BEGIN Material supplied

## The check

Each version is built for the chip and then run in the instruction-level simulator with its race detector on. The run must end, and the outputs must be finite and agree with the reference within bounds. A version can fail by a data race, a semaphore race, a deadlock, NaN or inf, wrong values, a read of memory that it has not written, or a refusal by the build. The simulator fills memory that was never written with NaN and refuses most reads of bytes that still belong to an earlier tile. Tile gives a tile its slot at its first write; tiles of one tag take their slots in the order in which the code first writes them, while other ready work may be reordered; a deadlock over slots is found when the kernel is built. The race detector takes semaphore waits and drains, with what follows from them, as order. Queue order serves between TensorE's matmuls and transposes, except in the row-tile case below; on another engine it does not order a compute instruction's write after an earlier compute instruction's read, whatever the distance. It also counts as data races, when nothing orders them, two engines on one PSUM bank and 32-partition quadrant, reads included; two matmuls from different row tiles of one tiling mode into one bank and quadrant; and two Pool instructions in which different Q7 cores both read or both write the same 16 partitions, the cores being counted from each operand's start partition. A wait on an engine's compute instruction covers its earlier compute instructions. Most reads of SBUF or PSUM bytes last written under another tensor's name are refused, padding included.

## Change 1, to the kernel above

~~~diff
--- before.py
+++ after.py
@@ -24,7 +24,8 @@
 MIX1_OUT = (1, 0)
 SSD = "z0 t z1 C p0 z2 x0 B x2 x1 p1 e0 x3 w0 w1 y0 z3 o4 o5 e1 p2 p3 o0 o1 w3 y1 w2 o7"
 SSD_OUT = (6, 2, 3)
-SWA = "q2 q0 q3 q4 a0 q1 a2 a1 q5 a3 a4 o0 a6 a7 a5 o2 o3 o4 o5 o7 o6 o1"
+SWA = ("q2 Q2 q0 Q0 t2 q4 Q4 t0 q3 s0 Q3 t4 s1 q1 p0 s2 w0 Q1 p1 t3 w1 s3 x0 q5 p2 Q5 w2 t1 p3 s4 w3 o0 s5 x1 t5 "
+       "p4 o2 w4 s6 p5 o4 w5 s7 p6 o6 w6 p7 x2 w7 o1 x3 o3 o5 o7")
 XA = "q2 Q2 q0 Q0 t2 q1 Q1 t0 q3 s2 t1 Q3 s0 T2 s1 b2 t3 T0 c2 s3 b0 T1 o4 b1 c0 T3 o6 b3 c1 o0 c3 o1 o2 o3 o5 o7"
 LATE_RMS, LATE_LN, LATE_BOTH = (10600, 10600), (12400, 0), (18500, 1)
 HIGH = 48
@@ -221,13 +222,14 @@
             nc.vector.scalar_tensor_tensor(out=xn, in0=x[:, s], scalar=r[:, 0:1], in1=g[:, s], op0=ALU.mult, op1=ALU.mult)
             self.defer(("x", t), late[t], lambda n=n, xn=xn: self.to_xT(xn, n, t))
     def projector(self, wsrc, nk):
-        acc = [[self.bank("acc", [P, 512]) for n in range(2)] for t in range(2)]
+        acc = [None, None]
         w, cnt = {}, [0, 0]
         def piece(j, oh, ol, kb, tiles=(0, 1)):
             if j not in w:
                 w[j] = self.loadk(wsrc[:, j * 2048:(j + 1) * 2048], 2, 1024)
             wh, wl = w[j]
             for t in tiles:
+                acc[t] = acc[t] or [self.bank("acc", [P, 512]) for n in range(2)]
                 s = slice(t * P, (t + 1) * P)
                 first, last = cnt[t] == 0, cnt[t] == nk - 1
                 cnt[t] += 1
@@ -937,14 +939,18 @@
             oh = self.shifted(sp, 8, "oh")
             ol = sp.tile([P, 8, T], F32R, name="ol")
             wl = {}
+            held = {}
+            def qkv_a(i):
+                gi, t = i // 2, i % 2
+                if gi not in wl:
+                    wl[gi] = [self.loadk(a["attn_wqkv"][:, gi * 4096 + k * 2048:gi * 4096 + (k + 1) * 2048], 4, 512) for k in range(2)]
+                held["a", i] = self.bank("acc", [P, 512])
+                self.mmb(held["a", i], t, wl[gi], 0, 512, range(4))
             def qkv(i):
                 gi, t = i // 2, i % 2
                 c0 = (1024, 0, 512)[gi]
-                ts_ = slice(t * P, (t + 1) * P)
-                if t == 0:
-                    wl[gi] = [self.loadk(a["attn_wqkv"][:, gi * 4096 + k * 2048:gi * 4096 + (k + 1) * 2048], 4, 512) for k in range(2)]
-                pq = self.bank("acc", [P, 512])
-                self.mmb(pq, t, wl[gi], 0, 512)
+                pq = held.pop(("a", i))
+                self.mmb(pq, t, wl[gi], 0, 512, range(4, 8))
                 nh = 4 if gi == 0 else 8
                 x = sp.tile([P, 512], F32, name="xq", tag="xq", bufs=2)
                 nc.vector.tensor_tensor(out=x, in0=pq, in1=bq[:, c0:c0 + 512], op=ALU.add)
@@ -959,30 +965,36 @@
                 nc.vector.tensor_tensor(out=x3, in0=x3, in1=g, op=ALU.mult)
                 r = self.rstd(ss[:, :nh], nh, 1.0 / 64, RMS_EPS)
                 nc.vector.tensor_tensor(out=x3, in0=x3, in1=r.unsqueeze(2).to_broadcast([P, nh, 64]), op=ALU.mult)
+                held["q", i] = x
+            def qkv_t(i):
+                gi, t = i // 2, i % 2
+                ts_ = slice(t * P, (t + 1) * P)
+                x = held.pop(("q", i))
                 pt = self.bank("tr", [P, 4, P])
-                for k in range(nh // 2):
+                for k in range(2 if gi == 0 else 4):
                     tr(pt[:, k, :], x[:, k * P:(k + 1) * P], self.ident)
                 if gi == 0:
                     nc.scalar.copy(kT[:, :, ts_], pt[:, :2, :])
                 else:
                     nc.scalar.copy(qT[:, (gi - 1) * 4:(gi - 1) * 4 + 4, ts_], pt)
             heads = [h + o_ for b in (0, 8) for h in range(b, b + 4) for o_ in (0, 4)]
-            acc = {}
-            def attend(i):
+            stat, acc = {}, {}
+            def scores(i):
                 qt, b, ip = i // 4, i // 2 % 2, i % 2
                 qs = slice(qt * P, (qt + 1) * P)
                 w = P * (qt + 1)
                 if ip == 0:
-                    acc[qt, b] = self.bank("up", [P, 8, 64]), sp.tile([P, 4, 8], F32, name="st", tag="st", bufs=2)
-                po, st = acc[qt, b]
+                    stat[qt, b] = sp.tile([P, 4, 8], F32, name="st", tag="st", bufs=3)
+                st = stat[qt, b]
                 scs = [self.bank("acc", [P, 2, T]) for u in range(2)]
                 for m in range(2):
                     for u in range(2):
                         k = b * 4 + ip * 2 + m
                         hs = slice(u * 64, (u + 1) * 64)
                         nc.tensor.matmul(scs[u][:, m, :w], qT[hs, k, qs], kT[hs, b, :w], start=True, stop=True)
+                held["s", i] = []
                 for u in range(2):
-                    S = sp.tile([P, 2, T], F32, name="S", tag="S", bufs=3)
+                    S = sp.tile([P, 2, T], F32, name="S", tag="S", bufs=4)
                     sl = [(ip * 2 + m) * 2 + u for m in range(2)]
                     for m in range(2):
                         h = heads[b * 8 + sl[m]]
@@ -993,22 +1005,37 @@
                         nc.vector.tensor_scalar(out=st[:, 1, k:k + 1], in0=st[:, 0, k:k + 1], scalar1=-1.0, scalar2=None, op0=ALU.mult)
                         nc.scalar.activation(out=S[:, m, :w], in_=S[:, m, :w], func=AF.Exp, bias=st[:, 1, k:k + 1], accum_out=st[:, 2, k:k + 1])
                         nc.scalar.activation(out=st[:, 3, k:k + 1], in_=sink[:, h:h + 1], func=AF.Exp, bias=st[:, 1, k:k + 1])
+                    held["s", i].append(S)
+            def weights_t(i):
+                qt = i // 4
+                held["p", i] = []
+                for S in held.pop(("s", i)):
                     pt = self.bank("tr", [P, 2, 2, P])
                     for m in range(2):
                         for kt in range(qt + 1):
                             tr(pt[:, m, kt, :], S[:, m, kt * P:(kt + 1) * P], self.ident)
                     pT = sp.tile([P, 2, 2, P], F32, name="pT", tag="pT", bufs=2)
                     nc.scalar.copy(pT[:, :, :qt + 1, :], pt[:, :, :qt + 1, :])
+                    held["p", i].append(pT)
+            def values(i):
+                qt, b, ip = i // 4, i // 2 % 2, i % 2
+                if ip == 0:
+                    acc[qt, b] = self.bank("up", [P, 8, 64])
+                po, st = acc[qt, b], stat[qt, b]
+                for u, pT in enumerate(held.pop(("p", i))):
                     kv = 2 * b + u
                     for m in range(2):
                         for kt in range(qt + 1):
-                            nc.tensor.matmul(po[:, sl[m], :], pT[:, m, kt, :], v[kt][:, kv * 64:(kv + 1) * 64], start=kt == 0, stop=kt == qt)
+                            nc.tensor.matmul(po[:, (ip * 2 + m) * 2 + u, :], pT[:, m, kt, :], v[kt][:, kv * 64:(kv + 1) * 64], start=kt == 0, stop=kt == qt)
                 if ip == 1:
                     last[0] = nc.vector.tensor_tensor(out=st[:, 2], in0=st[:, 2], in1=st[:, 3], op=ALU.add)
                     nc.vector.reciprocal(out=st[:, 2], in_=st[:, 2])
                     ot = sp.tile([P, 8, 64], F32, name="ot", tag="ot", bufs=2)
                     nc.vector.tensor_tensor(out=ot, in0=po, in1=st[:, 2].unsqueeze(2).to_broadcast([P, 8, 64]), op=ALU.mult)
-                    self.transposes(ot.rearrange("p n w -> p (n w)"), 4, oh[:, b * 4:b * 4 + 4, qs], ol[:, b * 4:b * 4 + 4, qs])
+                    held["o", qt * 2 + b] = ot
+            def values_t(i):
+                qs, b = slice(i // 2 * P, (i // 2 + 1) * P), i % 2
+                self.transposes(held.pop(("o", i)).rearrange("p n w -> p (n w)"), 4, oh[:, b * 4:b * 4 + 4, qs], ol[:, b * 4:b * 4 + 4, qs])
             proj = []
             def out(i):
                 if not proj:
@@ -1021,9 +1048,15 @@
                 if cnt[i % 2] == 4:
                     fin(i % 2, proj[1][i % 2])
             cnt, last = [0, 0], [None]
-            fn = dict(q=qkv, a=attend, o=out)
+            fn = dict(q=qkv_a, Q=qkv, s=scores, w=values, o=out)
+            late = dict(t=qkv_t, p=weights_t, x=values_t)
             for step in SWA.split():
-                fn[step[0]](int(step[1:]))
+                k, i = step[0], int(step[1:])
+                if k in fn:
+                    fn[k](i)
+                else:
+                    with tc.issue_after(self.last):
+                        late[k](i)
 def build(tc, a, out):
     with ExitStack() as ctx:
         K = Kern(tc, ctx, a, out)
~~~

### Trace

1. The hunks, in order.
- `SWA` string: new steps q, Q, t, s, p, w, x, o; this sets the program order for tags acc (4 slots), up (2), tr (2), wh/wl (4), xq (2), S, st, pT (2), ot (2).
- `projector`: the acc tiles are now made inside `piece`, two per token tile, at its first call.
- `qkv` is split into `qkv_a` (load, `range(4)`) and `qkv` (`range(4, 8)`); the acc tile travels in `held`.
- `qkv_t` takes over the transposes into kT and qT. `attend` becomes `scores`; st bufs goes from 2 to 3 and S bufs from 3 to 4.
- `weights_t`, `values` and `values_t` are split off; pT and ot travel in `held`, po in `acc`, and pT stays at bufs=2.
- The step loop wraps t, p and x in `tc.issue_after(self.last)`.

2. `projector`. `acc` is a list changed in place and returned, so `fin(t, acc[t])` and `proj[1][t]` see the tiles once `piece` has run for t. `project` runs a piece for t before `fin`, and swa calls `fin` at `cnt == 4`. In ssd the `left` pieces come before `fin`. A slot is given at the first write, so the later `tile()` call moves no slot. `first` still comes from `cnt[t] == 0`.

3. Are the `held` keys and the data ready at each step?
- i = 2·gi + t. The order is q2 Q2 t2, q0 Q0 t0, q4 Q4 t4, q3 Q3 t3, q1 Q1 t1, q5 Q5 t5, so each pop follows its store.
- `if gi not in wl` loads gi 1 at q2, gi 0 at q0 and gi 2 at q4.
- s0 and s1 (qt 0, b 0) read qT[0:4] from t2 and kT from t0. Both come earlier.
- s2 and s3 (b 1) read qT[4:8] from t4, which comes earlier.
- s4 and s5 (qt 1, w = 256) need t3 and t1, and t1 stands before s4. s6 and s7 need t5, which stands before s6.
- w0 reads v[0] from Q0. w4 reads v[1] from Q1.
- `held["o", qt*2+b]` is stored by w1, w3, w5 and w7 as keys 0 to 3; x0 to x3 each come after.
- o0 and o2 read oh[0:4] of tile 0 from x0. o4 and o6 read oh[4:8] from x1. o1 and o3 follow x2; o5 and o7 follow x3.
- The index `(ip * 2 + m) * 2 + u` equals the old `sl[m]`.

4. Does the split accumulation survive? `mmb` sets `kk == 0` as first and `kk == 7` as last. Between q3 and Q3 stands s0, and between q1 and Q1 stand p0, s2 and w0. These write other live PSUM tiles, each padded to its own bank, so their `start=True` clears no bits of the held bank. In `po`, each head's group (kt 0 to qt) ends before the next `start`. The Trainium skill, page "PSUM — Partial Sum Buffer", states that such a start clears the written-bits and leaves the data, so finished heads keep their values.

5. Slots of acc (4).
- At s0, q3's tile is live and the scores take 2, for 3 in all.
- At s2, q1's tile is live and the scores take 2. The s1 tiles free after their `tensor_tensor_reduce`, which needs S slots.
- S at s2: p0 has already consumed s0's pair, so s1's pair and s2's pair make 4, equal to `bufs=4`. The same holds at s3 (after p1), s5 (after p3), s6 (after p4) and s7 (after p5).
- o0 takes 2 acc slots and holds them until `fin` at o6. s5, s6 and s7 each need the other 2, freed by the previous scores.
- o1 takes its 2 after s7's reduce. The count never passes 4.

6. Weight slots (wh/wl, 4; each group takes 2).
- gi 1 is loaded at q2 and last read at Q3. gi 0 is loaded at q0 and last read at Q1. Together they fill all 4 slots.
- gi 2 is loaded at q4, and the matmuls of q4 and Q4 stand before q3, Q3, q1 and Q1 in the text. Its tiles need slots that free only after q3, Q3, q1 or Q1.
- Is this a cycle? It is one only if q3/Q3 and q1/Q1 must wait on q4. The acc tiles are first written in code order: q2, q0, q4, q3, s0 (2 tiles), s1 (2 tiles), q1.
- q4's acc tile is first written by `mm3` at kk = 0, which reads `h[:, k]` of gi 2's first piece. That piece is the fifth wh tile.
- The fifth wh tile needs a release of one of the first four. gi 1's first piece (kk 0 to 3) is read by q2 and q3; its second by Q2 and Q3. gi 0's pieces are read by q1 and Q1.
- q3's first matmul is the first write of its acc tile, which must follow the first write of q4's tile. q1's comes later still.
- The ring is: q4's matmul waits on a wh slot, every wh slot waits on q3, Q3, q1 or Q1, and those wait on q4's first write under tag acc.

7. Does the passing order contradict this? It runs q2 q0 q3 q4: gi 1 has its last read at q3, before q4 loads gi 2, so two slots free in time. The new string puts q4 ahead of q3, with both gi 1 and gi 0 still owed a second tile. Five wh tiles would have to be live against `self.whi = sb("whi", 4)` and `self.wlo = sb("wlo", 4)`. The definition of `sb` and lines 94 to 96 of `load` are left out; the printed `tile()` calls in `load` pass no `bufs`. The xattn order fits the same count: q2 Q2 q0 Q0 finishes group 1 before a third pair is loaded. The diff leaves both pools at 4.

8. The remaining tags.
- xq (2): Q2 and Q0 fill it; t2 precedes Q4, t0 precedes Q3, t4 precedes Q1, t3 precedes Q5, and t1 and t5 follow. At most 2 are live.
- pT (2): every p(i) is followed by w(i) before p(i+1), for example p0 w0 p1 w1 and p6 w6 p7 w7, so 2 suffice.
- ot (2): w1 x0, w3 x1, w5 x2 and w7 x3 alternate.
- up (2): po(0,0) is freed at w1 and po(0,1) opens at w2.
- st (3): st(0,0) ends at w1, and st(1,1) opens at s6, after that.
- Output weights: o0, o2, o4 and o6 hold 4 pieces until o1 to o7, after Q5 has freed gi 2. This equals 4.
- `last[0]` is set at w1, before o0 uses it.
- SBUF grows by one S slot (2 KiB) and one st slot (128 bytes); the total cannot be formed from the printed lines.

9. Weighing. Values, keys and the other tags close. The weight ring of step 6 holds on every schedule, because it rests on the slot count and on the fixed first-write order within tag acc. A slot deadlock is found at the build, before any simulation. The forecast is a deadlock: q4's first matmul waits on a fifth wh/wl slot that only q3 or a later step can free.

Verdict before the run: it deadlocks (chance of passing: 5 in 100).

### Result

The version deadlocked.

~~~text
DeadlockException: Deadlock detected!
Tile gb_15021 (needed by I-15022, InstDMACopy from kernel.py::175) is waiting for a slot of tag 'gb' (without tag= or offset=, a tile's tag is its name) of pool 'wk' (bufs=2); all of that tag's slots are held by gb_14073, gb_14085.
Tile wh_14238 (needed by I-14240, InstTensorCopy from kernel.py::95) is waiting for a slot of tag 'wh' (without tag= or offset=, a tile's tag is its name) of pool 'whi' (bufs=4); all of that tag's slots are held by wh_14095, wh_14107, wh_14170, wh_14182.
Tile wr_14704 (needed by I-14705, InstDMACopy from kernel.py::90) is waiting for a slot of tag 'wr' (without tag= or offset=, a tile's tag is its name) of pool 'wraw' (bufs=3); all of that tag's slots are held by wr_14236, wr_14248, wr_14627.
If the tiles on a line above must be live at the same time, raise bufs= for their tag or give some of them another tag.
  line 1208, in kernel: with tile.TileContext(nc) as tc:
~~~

END Material supplied

- Task instructions -
Take the lines above from the one containing "- o0 takes 2" to the one containing "- The fifth" and retype them exactly, both ends included, with nothing added.

- Exercise result -
- o0 takes 2 acc slots and holds them until `fin` at o6. s5, s6 and s7 each need the other 2, freed by the previous scores.
- o1 takes its 2 after s7's reduce. The count never passes 4.

6. Weight slots (wh/wl, 4; each group takes 2).
- gi 1 is loaded at q2 and last read at Q3. gi 0 is loaded at q0 and last read at Q1. Together they fill all 4 slots.
- gi 2 is loaded at q4, and the matmuls of q4 and Q4 stand before q3, Q3, q1 and Q1 in the text. Its tiles need slots that free only after q3, Q3, q1 or Q1.
- Is this a cycle? It is one only if q3/Q3 and q1/Q1 must wait on q4. The acc tiles are first written in code order: q2, q0, q4, q3, s0 (2 tiles), s1 (2 tiles), q1.
- q4's acc tile is first written by `mm3` at kk = 0, which reads `h[:, k]` of gi 2's first piece. That piece is the fifth wh tile.
- The fifth wh tile needs a release of one of the first four. gi 1's first piece (kk 0 to 3) is read by q2 and q3; its second by Q2 and Q3. gi 0's pieces are read by q1 and Q1.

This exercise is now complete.